* **LISTED ENTRIES**
+ + + + +

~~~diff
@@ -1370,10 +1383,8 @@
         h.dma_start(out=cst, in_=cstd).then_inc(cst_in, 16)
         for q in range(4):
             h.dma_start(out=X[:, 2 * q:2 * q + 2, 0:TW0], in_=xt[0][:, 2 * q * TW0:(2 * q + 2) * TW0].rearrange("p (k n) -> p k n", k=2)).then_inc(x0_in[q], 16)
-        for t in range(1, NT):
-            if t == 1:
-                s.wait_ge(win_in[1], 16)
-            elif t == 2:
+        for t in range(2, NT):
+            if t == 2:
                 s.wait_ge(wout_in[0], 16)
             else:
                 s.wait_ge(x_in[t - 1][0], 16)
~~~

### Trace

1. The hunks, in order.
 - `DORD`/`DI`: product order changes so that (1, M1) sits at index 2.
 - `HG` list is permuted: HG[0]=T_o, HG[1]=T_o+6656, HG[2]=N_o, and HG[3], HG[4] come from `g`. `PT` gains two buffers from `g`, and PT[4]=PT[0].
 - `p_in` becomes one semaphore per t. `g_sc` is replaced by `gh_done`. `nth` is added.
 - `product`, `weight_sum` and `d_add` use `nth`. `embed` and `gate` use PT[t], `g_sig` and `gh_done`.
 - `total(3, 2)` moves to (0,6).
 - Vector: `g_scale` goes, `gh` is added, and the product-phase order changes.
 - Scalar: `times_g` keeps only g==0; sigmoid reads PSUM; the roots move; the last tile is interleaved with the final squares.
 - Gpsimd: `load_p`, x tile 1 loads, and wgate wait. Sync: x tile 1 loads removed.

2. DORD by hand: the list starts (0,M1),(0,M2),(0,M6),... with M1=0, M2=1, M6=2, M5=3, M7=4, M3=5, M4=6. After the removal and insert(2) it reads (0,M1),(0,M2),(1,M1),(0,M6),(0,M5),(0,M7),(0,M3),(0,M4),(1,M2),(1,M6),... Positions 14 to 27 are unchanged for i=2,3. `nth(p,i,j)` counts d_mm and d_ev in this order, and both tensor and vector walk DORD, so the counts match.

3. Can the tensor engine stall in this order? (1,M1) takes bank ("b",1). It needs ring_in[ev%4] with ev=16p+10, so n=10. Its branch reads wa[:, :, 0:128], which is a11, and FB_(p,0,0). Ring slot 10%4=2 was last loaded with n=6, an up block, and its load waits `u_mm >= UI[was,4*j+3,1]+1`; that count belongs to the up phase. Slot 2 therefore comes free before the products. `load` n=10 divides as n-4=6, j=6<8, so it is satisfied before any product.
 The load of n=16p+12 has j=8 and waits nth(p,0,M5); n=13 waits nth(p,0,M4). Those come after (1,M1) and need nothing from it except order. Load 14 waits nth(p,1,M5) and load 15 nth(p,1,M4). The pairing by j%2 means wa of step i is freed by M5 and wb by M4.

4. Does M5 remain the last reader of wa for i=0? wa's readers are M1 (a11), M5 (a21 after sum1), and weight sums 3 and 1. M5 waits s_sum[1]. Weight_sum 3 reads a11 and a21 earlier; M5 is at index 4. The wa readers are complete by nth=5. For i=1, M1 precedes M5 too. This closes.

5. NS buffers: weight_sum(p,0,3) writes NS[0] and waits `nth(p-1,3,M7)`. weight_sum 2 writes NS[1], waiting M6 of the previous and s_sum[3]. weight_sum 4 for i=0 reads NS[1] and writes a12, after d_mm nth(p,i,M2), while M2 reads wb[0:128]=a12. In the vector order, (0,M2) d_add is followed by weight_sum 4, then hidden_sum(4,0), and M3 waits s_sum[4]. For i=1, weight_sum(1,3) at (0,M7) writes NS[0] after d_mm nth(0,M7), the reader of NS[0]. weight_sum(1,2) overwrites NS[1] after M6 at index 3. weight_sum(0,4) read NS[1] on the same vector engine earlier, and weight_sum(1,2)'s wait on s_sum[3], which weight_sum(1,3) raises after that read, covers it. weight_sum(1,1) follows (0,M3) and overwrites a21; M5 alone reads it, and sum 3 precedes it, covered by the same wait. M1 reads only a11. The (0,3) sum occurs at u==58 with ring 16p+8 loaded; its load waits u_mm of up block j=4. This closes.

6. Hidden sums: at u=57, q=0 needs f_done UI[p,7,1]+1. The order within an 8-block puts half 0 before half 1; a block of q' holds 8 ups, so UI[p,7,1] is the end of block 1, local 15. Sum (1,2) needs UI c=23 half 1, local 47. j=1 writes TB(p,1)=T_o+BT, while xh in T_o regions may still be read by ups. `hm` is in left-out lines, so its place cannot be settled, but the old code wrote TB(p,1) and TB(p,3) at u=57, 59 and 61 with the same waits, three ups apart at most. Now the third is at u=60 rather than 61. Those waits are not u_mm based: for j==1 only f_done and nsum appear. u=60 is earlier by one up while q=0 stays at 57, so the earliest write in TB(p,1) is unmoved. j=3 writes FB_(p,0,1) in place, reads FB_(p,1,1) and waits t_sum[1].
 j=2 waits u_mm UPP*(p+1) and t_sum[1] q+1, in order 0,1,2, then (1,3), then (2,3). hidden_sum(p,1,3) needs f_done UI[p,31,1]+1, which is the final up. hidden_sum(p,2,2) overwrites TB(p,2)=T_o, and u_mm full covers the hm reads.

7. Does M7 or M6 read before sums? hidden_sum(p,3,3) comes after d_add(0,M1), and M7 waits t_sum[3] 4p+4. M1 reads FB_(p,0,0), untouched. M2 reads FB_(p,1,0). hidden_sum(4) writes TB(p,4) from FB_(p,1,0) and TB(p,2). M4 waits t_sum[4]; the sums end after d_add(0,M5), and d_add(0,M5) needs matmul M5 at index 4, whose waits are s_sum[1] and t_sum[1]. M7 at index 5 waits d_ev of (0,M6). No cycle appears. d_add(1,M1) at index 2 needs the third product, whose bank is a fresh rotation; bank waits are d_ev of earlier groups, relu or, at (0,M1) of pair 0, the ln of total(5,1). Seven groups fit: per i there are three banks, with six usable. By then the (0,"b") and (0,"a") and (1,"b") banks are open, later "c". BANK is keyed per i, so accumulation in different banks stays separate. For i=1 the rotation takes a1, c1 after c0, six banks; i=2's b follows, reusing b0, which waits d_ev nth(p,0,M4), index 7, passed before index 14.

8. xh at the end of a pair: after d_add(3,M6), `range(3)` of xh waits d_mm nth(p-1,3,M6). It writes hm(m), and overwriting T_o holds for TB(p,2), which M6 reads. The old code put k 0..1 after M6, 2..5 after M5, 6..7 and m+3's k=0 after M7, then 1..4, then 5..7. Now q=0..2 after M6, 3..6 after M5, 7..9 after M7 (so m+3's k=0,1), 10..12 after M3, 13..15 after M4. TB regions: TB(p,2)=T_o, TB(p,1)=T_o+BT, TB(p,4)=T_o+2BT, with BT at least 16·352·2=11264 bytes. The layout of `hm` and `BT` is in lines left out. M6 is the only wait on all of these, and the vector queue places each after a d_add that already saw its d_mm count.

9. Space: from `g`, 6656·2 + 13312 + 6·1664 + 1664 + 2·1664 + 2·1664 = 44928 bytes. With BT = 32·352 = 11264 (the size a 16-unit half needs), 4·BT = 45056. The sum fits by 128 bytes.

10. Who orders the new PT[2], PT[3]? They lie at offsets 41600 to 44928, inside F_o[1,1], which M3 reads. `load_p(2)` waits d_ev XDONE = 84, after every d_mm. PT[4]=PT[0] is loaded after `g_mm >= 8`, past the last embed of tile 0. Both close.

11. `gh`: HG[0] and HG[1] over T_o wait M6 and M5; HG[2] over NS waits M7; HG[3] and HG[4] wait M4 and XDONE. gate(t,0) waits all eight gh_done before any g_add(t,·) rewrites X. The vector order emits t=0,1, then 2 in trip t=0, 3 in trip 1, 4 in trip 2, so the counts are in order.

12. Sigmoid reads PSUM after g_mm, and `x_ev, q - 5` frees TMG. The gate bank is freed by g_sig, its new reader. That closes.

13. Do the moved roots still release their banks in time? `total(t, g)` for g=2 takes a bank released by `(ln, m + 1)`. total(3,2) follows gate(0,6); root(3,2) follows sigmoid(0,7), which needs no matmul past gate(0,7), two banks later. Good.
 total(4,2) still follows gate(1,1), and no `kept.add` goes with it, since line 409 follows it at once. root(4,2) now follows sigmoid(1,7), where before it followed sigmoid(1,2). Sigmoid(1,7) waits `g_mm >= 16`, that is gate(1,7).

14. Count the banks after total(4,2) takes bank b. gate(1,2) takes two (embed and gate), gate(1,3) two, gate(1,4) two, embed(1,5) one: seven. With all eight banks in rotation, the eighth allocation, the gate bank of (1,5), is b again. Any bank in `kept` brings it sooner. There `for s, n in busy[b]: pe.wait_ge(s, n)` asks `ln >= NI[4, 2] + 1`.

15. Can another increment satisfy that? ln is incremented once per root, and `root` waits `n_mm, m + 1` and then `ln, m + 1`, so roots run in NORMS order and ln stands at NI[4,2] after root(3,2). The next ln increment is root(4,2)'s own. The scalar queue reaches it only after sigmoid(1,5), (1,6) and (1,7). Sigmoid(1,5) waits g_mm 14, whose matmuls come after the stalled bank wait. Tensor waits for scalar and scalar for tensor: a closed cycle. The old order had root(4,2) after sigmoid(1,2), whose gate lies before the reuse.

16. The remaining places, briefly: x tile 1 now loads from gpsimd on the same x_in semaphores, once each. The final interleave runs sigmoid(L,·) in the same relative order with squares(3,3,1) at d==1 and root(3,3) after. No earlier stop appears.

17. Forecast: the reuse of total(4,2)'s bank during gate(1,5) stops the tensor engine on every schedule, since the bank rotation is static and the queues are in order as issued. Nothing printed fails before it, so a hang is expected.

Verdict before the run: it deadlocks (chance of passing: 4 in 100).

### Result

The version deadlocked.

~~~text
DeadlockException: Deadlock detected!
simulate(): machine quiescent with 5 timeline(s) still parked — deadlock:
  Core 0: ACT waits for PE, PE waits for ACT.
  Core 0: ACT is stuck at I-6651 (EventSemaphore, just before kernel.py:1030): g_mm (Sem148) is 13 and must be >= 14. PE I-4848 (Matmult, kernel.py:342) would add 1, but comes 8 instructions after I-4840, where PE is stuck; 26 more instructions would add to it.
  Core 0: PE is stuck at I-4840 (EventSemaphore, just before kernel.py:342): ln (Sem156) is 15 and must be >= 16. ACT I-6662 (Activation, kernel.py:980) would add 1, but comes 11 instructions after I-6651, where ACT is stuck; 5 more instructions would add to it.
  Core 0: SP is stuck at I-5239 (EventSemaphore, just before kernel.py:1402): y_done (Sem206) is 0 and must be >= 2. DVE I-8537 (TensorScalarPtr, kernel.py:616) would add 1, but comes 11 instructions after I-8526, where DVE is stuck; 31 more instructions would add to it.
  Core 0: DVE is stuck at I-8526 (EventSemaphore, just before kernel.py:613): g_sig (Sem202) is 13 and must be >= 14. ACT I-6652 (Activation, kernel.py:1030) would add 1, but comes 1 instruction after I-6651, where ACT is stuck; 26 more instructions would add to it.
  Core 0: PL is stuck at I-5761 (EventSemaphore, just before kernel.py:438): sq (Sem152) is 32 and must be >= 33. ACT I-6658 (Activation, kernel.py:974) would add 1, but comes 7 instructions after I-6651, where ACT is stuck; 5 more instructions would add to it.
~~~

+ + + + +

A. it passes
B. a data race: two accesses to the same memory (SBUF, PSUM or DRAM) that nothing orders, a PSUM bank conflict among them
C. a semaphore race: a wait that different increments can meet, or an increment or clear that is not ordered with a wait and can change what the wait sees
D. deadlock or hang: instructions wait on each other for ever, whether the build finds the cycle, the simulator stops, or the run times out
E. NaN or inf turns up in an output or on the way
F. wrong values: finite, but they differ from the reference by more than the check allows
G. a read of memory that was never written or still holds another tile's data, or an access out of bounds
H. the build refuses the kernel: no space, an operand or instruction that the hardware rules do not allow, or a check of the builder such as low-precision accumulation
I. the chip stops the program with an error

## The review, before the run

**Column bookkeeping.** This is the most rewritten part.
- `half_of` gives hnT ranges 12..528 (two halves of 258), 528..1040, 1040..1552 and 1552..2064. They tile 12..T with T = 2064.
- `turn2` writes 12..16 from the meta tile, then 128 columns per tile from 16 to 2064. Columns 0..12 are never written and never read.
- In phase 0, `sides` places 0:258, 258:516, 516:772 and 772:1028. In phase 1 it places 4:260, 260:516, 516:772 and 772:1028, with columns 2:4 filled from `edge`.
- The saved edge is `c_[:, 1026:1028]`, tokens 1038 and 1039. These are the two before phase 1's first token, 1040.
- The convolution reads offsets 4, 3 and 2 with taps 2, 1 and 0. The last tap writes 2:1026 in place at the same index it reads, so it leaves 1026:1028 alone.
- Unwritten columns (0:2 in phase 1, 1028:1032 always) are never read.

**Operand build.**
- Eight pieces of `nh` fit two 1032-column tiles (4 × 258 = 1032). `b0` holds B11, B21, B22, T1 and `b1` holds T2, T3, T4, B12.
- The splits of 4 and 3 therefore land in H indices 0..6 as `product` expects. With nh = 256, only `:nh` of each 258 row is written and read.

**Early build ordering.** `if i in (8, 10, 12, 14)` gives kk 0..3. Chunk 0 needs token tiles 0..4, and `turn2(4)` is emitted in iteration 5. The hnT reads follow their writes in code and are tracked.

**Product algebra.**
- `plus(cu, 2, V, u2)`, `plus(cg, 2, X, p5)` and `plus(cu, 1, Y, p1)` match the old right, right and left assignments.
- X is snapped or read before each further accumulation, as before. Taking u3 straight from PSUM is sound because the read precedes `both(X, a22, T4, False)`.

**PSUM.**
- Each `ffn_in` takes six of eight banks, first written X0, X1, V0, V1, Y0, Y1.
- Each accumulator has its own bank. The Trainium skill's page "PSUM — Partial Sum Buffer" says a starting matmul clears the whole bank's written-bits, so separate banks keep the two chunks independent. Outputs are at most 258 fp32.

+ + + + +

The expected answer is every line above in which the word "must" appears.

  Core 0: ACT is stuck at I-6651 (EventSemaphore, just before kernel.py:1030): g_mm (Sem148) is 13 and must be >= 14. PE I-4848 (Matmult, kernel.py:342) would add 1, but comes 8 instructions after I-4840, where PE is stuck; 26 more instructions would add to it.
  Core 0: PE is stuck at I-4840 (EventSemaphore, just before kernel.py:342): ln (Sem156) is 15 and must be >= 16. ACT I-6662 (Activation, kernel.py:980) would add 1, but comes 11 instructions after I-6651, where ACT is stuck; 5 more instructions would add to it.
  Core 0: SP is stuck at I-5239 (EventSemaphore, just before kernel.py:1402): y_done (Sem206) is 0 and must be >= 2. DVE I-8537 (TensorScalarPtr, kernel.py:616) would add 1, but comes 11 instructions after I-8526, where DVE is stuck; 31 more instructions would add to it.
  Core 0: DVE is stuck at I-8526 (EventSemaphore, just before kernel.py:613): g_sig (Sem202) is 13 and must be >= 14. ACT I-6652 (Activation, kernel.py:1030) would add 1, but comes 1 instruction after I-6651, where ACT is stuck; 26 more instructions would add to it.
  Core 0: PL is stuck at I-5761 (EventSemaphore, just before kernel.py:438): sq (Sem152) is 32 and must be >= 33. ACT I-6658 (Activation, kernel.py:974) would add 1, but comes 7 instructions after I-6651, where ACT is stuck; 5 more instructions would add to it.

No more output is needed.